[MATERIAL SHOWN Boundary: Start]

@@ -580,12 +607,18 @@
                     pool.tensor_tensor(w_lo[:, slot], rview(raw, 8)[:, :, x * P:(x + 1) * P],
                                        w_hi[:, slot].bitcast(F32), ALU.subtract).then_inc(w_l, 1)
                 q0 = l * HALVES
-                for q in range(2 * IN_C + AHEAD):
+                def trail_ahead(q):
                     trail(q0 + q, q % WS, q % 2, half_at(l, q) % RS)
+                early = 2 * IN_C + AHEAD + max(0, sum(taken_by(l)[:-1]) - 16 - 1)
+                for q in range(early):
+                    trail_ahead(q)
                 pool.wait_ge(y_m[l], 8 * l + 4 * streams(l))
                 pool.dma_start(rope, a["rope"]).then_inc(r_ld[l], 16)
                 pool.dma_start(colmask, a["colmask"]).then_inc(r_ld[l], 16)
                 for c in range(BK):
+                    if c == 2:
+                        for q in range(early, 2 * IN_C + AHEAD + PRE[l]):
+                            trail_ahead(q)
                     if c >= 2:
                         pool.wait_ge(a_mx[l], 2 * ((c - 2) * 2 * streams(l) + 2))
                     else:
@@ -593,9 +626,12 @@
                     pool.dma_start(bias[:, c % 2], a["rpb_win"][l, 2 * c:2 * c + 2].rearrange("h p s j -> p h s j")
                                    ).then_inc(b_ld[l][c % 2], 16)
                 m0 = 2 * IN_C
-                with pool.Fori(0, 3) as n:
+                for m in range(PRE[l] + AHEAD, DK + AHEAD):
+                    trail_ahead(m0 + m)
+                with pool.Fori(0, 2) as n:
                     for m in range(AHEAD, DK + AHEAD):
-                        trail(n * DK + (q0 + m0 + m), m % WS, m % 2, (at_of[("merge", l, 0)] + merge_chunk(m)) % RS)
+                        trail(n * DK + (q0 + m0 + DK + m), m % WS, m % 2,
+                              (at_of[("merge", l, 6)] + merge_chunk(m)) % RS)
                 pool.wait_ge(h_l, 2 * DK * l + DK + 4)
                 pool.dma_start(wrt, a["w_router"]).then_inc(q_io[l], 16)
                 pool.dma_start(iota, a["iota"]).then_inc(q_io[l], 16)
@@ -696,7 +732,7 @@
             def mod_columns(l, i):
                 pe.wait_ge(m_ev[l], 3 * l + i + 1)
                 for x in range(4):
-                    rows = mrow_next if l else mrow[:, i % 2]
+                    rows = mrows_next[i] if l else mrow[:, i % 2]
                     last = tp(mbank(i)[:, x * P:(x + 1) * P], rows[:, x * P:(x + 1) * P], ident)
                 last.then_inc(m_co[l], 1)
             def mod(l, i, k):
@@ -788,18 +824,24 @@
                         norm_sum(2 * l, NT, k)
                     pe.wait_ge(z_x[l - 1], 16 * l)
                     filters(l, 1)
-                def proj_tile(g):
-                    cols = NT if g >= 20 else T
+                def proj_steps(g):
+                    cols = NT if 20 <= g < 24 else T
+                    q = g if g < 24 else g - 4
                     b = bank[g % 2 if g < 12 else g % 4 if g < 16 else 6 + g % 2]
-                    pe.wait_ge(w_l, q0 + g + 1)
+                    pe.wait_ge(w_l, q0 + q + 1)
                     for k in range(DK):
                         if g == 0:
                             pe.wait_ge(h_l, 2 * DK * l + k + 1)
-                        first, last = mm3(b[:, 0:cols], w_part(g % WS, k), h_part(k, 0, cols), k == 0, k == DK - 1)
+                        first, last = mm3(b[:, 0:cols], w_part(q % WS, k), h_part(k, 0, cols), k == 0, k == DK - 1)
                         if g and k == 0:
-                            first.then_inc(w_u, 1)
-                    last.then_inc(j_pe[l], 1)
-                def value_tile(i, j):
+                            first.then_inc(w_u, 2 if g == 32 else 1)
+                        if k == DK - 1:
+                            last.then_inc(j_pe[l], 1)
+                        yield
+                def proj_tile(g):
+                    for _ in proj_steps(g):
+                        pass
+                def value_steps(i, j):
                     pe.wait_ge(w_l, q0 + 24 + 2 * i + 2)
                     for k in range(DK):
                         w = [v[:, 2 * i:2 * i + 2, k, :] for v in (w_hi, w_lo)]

[MATERIAL SHOWN Boundary: End]

== TASK GOAL ==
Work through the records above. Copy every line with the string "first".

== THE ANSWER ==
-                        first, last = mm3(b[:, 0:cols], w_part(g % WS, k), h_part(k, 0, cols), k == 0, k == DK - 1)
+                        first, last = mm3(b[:, 0:cols], w_part(q % WS, k), h_part(k, 0, cols), k == 0, k == DK - 1)
-                            first.then_inc(w_u, 1)
+                            first.then_inc(w_u, 2 if g == 32 else 1)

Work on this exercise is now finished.